### DATA TO PROCESS

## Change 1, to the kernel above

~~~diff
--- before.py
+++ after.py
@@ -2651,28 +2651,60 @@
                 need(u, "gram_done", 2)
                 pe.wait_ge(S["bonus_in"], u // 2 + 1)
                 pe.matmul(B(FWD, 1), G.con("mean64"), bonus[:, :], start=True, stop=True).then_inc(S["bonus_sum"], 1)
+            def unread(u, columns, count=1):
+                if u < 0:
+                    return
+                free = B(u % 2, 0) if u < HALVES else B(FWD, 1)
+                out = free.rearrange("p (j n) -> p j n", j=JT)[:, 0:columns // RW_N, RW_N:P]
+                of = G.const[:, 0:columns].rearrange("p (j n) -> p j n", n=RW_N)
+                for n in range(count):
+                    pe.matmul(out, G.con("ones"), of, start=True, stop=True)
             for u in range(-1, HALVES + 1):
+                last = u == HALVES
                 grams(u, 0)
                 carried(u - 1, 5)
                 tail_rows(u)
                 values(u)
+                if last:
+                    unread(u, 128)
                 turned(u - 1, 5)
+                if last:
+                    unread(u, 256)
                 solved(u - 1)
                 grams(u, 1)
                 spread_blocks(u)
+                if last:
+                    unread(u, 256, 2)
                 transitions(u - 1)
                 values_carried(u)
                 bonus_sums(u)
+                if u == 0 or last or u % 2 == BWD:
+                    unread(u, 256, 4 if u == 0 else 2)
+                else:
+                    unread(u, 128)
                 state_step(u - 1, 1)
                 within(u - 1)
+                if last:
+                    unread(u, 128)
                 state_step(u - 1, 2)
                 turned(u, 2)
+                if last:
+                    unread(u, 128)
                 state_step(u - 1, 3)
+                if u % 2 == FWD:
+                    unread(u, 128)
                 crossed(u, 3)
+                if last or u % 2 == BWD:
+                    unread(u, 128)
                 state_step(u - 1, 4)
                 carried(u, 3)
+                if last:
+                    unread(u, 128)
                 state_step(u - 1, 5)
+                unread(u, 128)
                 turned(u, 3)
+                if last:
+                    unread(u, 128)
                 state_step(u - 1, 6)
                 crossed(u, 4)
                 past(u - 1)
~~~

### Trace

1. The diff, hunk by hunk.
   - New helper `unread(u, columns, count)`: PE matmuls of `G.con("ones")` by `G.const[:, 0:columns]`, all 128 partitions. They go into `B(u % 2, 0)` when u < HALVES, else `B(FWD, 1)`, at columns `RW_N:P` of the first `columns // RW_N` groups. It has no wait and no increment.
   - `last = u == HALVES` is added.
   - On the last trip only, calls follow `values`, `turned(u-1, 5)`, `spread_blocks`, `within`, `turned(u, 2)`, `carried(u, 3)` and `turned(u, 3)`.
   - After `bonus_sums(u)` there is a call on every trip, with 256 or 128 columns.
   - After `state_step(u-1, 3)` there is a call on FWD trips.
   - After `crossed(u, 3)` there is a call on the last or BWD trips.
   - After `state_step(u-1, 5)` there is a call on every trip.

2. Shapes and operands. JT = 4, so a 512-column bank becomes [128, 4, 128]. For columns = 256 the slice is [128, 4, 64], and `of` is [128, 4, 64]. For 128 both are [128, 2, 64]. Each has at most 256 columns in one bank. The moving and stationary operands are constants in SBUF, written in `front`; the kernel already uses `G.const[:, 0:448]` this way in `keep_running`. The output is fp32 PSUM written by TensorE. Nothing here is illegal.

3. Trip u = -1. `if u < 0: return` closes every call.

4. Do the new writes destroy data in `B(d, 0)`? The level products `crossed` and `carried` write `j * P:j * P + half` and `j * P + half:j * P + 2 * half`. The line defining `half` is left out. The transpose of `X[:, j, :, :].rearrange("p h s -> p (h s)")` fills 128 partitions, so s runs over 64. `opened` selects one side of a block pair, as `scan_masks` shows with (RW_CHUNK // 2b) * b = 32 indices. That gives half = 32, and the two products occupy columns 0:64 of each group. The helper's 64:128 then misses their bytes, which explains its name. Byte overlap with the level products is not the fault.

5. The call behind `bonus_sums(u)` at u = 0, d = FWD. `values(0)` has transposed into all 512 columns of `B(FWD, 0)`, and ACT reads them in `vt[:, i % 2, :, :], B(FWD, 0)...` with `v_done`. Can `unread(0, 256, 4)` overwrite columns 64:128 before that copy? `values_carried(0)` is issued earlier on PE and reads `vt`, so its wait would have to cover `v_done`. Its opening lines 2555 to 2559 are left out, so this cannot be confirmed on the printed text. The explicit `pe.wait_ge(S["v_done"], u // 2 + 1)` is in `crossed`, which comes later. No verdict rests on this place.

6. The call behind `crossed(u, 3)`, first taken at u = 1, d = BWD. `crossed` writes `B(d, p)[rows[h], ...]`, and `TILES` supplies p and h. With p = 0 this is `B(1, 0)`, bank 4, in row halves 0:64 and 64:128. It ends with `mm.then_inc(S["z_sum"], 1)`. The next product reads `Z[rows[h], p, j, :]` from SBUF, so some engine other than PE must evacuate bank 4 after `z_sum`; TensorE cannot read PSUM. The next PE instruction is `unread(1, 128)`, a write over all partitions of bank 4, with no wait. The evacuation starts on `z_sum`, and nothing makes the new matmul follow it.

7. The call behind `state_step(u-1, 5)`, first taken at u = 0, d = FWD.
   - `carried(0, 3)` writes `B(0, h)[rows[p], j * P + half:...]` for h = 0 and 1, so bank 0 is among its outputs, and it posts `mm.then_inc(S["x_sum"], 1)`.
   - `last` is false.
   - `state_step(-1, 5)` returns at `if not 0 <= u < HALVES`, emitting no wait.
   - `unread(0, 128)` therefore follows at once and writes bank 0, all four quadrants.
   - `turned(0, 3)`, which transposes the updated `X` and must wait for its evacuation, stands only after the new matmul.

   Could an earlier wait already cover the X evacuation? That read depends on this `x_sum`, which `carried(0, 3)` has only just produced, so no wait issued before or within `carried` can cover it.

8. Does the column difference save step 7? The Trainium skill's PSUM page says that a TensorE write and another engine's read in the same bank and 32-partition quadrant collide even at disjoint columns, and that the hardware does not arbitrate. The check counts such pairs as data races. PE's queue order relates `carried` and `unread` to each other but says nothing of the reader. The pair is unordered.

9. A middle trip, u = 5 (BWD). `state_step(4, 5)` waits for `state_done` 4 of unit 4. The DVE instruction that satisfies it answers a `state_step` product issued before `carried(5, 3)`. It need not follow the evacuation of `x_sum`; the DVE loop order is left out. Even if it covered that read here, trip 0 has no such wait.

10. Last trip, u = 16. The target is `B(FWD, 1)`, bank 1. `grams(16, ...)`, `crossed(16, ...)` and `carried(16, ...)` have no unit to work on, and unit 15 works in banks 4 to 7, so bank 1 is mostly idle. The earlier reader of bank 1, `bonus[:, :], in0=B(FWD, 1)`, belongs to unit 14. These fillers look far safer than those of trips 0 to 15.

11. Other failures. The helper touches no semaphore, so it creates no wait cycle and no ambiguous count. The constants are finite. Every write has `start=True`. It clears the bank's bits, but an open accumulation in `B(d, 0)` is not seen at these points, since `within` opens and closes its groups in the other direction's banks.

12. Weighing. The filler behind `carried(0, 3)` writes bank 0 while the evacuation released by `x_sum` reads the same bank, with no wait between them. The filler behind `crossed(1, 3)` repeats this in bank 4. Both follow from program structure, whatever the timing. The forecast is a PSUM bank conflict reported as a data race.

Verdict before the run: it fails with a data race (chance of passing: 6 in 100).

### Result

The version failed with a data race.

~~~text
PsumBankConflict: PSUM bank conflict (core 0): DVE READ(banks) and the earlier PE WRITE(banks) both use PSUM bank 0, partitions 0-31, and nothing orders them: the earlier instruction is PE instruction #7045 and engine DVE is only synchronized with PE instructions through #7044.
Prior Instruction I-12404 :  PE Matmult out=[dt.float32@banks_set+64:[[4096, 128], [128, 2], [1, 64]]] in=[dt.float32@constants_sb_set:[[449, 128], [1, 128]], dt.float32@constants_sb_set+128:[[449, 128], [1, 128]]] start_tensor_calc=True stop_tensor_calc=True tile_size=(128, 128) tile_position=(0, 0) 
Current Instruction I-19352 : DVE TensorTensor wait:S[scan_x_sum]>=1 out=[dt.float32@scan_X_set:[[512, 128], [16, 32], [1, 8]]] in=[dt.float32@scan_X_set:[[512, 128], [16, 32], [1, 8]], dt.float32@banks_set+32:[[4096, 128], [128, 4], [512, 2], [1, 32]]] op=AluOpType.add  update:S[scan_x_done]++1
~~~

### WORK TO BE COMPLETED
Each line holding "from" in the records should be copied out.

### RESPONSE TO THIS TASK
6. The call behind `crossed(u, 3)`, first taken at u = 1, d = BWD. `crossed` writes `B(d, p)[rows[h], ...]`, and `TILES` supplies p and h. With p = 0 this is `B(1, 0)`, bank 4, in row halves 0:64 and 64:128. It ends with `mm.then_inc(S["z_sum"], 1)`. The next product reads `Z[rows[h], p, j, :]` from SBUF, so some engine other than PE must evacuate bank 4 after `z_sum`; TensorE cannot read PSUM. The next PE instruction is `unread(1, 128)`, a write over all partitions of bank 4, with no wait. The evacuation starts on `z_sum`, and nothing makes the new matmul follow it.
12. Weighing. The filler behind `carried(0, 3)` writes bank 0 while the evacuation released by `x_sum` reads the same bank, with no wait between them. The filler behind `crossed(1, 3)` repeats this in bank 4. Both follow from program structure, whatever the timing. The forecast is a PSUM bank conflict reported as a data race.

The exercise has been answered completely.